╔══

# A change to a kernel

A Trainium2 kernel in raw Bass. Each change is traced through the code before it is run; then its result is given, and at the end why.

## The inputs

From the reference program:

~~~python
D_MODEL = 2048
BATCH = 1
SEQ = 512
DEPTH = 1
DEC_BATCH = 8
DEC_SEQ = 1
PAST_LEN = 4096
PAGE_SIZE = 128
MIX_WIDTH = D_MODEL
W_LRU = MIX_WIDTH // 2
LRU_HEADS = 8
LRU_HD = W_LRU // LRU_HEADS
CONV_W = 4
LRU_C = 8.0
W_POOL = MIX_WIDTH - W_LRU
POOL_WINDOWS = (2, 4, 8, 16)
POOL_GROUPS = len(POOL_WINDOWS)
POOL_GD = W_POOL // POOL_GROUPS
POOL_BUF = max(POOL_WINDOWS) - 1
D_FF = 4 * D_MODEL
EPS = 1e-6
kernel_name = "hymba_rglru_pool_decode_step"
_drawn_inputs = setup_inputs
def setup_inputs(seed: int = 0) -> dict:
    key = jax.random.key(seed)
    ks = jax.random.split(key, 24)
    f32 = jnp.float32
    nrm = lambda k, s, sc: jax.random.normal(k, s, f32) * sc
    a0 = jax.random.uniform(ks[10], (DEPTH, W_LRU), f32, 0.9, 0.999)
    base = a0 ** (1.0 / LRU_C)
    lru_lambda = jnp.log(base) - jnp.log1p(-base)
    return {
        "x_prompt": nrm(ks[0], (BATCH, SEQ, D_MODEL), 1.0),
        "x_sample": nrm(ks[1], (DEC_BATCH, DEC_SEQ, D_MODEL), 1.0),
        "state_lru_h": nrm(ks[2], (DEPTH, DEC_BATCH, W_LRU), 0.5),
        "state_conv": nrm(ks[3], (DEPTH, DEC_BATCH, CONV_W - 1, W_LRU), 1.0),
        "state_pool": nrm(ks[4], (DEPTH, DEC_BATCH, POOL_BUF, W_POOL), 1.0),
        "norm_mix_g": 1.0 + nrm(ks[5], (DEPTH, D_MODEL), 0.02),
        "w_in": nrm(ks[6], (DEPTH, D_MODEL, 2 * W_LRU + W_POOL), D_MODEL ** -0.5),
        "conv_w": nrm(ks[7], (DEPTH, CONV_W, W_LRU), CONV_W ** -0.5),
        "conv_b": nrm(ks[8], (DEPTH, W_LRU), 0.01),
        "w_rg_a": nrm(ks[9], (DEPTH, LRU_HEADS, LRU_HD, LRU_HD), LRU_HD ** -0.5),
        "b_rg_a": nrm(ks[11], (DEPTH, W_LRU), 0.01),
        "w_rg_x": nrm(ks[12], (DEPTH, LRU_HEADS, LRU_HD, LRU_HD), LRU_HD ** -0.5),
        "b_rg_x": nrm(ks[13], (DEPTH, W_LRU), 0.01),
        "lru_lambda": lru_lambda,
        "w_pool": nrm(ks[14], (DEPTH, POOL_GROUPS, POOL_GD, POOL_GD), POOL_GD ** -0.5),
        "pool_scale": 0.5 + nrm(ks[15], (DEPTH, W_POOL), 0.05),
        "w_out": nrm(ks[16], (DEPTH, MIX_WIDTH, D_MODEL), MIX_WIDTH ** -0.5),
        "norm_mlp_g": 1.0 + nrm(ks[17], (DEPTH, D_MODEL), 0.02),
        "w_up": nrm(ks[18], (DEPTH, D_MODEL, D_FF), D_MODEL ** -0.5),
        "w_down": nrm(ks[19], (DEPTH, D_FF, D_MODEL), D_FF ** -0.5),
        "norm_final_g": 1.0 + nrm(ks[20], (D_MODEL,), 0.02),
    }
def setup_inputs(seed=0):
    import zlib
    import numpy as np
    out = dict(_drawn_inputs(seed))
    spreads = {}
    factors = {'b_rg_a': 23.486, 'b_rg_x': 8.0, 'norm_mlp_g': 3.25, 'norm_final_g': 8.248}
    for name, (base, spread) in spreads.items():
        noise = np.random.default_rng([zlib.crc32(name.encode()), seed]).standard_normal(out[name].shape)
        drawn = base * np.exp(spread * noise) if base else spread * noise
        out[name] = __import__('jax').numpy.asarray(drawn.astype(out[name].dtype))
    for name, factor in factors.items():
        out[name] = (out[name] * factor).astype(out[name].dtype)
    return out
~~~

╚══

Problem to solve —
Only lines with the word "dict" are wanted; pull each of them from the records.

Result of the task —
def setup_inputs(seed: int = 0) -> dict:
    out = dict(_drawn_inputs(seed))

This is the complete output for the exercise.